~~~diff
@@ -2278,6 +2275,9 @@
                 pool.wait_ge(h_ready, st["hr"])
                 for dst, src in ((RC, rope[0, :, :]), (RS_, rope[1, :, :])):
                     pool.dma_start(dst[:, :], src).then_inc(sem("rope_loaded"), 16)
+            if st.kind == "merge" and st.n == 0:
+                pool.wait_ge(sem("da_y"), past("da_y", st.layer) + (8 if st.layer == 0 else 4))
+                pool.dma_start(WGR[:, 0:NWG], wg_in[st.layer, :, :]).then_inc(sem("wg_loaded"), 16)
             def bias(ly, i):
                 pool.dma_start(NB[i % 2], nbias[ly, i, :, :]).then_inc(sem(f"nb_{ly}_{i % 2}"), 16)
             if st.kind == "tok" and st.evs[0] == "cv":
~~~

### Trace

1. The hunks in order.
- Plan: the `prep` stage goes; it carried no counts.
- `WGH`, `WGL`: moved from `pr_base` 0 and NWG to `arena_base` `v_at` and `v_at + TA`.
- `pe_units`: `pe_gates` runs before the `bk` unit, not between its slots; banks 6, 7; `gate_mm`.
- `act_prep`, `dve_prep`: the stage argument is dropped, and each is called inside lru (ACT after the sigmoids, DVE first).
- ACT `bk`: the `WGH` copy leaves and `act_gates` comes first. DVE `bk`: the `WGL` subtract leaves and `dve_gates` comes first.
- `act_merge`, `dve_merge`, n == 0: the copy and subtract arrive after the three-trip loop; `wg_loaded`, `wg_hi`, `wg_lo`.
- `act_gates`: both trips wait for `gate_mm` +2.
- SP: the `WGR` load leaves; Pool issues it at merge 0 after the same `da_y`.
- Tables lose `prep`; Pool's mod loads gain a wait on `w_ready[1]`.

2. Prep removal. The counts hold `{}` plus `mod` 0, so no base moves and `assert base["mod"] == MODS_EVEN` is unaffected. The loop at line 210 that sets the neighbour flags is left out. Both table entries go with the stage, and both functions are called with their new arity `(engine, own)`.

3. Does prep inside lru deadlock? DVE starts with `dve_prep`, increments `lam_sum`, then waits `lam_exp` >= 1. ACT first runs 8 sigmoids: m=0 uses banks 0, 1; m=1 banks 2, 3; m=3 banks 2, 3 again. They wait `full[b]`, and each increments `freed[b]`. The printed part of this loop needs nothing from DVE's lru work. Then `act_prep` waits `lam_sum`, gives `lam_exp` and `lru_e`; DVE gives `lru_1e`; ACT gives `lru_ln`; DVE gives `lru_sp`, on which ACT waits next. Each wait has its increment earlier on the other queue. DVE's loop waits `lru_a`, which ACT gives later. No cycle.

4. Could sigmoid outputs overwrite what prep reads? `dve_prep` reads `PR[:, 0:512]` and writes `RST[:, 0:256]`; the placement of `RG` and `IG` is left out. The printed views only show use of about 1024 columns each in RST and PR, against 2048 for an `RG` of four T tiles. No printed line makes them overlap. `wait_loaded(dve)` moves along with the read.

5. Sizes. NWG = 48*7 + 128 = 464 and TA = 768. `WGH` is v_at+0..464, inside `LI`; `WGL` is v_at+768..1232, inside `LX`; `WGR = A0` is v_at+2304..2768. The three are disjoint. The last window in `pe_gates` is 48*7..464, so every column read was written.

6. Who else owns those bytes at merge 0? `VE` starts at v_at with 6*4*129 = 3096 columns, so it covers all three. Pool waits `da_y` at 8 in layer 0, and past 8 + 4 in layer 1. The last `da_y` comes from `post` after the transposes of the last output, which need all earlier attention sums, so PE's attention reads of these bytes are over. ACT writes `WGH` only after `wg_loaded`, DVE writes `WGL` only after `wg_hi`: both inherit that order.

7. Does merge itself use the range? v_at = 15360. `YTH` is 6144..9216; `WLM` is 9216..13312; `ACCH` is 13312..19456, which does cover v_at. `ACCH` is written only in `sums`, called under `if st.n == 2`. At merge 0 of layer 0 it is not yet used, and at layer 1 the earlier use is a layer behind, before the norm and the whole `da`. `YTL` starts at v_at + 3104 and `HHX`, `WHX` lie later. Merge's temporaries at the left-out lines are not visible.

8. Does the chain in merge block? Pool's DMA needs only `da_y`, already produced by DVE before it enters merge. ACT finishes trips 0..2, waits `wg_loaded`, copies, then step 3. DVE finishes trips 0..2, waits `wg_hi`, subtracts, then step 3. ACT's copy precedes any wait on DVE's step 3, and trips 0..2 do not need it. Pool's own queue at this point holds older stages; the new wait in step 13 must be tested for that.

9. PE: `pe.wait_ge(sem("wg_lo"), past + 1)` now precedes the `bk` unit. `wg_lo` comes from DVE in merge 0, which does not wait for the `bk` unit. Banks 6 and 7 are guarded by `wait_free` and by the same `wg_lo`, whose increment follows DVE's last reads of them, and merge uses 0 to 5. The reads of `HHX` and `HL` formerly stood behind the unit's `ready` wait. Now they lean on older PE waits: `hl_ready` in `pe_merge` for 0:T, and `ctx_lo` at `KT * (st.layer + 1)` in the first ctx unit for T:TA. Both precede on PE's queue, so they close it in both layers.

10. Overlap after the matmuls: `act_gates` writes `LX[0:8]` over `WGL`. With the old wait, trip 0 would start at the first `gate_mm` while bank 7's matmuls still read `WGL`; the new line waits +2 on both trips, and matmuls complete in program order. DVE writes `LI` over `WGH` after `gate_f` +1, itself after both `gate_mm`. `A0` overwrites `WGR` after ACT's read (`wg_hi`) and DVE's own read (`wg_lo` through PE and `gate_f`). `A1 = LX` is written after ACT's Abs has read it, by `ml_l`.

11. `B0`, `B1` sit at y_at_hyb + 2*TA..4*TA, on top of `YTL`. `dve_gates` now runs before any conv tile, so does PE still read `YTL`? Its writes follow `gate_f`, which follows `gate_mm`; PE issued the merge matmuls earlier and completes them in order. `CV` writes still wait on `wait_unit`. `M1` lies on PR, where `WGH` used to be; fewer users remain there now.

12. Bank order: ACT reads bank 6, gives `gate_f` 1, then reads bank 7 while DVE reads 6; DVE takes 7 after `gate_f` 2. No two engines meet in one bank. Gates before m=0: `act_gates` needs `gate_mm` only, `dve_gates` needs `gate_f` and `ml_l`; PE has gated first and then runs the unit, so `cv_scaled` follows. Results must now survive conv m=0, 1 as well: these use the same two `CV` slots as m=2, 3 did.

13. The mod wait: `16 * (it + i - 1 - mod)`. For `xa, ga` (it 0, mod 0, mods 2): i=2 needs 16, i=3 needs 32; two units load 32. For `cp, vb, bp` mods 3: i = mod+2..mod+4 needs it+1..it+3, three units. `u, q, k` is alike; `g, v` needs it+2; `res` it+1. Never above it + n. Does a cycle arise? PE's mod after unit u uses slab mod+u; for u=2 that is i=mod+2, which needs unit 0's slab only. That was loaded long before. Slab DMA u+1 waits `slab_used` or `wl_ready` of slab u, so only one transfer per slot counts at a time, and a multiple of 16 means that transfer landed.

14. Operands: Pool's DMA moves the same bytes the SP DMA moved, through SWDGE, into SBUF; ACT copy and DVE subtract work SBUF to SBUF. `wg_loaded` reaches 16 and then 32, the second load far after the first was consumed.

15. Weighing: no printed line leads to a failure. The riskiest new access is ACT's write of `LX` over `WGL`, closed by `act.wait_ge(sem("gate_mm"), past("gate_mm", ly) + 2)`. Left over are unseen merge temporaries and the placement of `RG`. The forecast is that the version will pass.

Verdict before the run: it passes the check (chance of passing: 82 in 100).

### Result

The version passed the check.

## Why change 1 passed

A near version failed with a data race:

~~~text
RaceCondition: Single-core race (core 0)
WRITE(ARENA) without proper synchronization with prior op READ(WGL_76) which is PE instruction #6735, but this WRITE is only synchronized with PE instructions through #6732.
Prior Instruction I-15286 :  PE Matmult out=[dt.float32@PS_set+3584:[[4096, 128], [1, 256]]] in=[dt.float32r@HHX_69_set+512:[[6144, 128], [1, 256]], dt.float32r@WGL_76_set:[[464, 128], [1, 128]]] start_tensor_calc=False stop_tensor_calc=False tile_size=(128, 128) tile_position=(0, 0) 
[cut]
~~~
——
§ TASK TO COMPLETE: Could you restate word for word the lines above, from the one that contains "copy leaves and" through the one that contains "both trips wait", and no others?

§ WORKED SOLUTION:
- ACT `bk`: the `WGH` copy leaves and `act_gates` comes first. DVE `bk`: the `WGL` subtract leaves and `dve_gates` comes first.
- `act_merge`, `dve_merge`, n == 0: the copy and subtract arrive after the three-trip loop; `wg_loaded`, `wg_hi`, `wg_lo`.
- `act_gates`: both trips wait for `gate_mm` +2.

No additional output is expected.